= What to do =
Tell how many lines of the entries below include the string "smaller". Respond with the number alone.

= Source information =
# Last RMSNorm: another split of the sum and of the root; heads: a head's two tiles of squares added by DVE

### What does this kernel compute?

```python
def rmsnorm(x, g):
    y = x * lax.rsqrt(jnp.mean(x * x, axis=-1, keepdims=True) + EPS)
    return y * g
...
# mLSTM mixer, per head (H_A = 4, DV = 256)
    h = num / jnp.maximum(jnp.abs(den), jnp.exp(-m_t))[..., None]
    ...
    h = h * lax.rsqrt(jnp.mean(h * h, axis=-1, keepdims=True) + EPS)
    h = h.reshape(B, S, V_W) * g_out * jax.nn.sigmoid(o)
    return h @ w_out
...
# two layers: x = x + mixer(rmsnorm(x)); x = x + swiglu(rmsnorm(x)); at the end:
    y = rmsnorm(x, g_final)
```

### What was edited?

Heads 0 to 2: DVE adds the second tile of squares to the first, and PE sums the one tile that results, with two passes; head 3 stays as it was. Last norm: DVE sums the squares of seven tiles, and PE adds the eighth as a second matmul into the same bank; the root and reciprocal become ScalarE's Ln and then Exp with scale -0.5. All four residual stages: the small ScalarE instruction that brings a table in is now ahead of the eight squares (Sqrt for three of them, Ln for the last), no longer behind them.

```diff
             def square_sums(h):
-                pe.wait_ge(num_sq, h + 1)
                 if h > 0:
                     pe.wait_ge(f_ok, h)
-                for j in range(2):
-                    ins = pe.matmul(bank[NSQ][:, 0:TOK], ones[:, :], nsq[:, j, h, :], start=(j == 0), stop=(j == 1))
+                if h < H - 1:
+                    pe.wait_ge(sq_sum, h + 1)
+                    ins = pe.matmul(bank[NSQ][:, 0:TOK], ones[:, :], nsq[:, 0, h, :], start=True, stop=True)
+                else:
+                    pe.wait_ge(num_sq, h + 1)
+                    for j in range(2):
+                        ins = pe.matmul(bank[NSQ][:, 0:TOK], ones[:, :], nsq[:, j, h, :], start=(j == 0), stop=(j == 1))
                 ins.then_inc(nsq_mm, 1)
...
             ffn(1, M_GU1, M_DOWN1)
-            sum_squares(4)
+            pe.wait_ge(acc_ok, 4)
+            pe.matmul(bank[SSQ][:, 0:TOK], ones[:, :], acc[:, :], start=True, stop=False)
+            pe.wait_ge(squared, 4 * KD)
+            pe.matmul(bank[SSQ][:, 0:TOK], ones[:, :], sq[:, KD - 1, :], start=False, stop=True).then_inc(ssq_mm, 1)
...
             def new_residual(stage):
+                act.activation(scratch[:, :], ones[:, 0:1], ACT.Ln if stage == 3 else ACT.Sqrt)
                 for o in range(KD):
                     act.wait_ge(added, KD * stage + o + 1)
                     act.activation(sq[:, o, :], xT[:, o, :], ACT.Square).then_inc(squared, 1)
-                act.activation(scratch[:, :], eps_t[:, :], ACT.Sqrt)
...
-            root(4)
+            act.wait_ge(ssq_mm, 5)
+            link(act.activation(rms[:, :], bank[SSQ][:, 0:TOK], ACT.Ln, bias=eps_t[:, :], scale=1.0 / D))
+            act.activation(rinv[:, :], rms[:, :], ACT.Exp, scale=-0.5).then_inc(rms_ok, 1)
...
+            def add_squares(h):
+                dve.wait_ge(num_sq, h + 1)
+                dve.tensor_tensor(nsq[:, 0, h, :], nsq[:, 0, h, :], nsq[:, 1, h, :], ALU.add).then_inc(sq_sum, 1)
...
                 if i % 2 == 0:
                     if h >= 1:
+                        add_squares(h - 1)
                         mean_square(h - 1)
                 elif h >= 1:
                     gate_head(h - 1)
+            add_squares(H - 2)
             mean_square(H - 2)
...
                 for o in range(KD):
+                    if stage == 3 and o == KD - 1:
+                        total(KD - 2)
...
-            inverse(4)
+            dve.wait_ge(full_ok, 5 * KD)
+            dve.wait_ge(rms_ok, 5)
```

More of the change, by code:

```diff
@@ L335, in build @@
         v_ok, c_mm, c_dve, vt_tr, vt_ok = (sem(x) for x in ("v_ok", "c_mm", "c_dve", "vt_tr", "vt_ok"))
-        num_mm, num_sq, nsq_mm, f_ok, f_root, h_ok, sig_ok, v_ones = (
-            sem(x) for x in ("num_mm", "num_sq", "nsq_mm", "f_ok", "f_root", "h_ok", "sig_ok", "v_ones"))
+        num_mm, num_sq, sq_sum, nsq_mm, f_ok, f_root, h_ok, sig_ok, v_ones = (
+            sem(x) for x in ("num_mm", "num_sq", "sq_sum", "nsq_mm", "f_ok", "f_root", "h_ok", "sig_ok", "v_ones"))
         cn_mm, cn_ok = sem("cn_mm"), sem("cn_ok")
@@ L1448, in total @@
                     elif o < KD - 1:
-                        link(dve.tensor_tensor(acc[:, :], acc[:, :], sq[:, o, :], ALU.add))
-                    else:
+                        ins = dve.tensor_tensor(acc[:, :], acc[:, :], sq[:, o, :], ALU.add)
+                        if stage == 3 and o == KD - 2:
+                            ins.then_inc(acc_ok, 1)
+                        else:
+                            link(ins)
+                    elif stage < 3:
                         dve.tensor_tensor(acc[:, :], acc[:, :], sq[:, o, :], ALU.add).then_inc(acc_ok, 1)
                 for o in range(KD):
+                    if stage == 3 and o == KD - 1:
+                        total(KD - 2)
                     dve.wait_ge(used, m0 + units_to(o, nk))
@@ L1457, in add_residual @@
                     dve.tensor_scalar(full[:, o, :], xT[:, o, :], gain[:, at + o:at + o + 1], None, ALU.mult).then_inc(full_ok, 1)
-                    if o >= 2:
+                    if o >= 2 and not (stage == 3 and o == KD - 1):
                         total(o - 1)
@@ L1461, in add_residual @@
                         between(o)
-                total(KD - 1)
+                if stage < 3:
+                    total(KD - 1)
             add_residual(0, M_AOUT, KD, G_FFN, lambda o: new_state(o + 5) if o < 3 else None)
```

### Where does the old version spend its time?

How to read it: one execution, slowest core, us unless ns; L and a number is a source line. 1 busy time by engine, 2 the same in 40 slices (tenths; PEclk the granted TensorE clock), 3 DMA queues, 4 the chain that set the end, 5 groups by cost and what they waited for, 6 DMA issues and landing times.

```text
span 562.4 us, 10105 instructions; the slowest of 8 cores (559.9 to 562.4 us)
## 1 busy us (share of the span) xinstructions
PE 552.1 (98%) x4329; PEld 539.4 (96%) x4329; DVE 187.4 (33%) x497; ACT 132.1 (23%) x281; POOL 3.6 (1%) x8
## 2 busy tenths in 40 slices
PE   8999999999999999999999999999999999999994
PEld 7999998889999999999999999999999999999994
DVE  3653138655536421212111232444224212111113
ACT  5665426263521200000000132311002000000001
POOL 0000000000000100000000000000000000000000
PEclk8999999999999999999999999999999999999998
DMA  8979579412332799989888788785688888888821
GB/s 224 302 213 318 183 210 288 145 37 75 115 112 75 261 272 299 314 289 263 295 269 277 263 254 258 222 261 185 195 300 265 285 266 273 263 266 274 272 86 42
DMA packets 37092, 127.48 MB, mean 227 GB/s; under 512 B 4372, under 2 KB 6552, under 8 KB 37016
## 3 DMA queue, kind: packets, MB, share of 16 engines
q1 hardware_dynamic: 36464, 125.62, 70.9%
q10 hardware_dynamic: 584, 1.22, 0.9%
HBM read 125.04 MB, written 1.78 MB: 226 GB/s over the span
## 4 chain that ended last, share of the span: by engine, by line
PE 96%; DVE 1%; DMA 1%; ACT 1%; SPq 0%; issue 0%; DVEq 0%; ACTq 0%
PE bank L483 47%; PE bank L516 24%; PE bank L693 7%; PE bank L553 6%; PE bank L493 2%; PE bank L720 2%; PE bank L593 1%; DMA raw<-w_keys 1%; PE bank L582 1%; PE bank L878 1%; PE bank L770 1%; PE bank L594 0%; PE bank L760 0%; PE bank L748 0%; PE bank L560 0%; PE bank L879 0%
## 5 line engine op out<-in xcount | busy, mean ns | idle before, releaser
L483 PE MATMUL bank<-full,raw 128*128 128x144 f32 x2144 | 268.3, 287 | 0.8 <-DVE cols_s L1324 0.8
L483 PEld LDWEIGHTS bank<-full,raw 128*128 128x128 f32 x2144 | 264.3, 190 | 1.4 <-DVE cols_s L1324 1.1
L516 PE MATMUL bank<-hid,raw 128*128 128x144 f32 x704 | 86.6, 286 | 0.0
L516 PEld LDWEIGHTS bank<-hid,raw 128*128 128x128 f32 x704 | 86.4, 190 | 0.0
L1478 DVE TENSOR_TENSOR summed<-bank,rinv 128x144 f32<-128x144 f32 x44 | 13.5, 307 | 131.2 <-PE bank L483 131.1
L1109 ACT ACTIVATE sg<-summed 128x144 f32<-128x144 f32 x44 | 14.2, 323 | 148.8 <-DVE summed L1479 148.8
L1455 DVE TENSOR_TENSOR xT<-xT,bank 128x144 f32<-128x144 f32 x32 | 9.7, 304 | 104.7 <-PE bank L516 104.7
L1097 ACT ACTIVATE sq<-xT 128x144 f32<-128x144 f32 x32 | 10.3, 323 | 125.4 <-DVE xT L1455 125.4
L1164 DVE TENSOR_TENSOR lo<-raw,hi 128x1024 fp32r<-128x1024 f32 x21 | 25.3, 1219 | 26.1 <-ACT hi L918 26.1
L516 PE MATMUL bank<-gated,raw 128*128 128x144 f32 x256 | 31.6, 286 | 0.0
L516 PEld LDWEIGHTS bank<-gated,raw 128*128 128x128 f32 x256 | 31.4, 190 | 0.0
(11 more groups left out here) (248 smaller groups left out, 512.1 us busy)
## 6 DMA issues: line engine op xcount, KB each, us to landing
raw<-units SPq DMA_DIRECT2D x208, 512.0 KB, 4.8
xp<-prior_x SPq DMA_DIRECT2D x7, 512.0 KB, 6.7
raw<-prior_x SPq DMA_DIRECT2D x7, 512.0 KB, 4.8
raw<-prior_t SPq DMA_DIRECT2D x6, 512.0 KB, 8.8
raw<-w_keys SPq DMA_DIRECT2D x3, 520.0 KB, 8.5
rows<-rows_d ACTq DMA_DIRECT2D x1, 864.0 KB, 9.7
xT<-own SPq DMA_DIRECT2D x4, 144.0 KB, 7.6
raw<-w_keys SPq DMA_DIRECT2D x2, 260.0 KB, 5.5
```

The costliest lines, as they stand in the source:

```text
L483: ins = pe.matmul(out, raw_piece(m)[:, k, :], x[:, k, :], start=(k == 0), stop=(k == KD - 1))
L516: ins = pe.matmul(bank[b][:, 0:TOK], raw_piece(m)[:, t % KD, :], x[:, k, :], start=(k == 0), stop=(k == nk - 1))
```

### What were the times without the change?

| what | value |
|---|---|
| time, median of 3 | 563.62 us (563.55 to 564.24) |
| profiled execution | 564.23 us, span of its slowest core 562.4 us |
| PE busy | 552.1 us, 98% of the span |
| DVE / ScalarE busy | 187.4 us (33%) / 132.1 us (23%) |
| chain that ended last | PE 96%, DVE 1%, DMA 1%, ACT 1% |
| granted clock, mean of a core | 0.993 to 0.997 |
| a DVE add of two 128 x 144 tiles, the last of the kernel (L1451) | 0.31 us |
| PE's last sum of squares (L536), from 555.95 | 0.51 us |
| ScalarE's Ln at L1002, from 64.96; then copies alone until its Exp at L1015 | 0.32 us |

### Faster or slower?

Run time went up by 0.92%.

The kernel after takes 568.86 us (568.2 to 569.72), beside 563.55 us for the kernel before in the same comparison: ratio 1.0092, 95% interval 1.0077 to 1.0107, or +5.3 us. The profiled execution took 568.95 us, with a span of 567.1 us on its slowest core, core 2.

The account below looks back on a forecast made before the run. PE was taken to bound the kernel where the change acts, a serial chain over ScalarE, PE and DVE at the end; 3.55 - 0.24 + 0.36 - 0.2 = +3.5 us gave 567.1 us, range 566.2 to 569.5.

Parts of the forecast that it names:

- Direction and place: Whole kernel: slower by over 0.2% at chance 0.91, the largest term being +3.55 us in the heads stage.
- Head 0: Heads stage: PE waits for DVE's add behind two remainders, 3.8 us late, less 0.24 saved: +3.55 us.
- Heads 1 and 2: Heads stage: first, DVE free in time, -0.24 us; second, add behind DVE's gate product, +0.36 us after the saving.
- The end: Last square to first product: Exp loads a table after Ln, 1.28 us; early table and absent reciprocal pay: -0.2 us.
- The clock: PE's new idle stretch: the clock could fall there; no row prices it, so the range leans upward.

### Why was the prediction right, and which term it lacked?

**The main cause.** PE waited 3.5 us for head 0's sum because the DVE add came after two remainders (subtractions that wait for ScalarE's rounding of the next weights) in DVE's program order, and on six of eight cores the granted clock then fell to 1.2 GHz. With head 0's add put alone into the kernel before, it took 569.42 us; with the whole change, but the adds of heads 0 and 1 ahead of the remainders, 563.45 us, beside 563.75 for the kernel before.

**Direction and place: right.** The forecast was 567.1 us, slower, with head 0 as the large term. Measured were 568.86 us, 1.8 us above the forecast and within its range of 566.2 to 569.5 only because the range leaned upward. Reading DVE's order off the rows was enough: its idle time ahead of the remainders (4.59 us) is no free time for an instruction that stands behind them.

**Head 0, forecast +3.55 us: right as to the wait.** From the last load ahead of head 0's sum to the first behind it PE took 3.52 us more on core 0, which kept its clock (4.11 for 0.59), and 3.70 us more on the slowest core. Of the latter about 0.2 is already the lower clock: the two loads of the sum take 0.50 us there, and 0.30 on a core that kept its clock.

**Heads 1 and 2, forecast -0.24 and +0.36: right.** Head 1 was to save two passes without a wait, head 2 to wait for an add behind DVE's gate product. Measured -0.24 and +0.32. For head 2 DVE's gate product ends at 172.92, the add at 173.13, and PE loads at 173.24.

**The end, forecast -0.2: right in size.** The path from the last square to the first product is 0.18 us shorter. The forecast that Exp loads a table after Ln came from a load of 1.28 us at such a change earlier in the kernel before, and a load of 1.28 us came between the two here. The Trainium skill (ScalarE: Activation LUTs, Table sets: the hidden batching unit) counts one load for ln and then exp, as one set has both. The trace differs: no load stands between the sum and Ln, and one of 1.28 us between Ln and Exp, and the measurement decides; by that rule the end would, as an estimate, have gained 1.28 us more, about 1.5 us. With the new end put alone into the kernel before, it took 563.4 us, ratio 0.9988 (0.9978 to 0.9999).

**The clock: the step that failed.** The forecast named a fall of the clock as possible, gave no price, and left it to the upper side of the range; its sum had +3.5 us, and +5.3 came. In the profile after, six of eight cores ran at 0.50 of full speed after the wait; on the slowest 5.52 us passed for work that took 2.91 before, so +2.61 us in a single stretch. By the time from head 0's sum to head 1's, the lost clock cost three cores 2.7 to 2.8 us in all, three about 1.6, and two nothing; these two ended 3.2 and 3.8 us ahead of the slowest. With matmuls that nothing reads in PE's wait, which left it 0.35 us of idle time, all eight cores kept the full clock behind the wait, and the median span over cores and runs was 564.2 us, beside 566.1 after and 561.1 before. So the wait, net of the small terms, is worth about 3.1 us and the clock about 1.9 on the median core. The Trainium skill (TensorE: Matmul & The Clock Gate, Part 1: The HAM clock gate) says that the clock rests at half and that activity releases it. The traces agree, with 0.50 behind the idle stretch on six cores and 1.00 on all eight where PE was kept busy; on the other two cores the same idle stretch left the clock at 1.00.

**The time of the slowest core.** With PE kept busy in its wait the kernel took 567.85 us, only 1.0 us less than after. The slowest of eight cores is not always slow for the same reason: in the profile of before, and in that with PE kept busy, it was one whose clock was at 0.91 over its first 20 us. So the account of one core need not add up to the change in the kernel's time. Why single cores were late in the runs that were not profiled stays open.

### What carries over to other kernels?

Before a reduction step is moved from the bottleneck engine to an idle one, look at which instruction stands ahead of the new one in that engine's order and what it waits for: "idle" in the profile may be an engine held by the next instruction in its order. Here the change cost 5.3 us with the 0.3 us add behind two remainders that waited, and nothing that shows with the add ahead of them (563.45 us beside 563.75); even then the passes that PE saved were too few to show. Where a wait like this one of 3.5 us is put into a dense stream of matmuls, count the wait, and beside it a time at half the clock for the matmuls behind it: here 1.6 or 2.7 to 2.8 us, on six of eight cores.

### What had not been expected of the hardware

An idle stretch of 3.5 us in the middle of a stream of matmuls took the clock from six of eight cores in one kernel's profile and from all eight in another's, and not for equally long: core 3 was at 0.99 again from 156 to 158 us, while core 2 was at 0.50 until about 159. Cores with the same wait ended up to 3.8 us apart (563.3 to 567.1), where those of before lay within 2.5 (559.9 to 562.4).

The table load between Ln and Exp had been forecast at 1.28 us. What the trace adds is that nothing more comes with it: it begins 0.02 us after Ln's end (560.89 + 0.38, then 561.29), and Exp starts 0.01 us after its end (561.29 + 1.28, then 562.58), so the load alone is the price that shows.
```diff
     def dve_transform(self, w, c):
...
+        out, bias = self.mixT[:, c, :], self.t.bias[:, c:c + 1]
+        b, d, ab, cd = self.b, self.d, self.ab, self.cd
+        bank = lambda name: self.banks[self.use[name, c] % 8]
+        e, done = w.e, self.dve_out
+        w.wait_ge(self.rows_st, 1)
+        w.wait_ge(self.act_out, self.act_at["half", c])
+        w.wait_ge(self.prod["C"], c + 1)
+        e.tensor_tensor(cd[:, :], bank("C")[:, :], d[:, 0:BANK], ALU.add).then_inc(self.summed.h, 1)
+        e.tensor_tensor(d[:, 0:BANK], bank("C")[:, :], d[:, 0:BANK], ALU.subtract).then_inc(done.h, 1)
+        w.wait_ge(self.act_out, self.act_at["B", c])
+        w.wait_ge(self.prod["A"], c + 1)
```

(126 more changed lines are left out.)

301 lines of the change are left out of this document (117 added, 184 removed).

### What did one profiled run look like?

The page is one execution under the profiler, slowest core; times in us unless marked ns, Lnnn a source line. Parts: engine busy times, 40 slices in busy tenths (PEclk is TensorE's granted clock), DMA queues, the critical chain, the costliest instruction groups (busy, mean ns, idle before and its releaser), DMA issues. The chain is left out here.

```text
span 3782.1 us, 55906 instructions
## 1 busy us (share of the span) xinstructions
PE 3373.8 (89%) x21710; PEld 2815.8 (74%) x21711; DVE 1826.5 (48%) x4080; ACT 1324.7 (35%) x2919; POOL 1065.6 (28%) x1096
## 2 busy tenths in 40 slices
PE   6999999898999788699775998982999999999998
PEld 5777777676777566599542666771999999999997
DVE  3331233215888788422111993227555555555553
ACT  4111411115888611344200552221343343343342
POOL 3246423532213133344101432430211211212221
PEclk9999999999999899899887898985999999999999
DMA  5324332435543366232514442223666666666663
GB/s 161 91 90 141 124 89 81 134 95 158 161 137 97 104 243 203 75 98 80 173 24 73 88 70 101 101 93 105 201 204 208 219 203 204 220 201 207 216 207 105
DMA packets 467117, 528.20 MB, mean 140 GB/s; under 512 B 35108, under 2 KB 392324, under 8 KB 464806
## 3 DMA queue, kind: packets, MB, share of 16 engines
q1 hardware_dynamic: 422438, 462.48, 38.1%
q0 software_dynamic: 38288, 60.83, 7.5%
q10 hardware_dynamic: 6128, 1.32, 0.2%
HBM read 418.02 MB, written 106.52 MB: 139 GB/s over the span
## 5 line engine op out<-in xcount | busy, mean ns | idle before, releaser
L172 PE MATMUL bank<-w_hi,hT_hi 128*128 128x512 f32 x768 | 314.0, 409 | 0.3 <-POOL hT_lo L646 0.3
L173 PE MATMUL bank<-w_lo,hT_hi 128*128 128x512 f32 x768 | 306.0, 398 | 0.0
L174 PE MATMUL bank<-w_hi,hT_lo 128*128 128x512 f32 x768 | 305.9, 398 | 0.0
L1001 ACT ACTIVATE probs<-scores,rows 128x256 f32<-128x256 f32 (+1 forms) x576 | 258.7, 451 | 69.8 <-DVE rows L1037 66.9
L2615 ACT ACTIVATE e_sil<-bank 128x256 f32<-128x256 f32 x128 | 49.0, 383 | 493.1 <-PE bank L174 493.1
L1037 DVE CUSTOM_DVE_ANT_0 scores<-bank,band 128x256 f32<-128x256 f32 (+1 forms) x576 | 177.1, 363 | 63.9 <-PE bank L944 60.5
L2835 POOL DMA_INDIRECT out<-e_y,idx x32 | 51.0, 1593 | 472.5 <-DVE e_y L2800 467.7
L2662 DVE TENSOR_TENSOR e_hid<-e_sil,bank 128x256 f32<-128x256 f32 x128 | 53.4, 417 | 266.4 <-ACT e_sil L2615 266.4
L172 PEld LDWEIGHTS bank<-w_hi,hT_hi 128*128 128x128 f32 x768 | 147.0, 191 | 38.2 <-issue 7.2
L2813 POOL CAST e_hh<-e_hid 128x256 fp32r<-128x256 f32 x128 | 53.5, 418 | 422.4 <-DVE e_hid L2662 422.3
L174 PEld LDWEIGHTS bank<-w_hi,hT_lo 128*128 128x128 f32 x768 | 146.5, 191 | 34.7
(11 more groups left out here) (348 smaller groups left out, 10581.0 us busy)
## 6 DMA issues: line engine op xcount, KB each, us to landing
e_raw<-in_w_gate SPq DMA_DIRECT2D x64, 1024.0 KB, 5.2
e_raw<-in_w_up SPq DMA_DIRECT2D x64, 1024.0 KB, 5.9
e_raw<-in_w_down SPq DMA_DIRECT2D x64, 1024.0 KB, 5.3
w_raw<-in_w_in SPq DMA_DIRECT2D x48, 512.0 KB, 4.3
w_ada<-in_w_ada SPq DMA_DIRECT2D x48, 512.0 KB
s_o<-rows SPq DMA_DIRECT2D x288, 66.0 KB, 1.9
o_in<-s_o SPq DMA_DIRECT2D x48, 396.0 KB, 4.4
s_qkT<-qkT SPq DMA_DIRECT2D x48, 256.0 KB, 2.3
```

= Answer to this problem =
2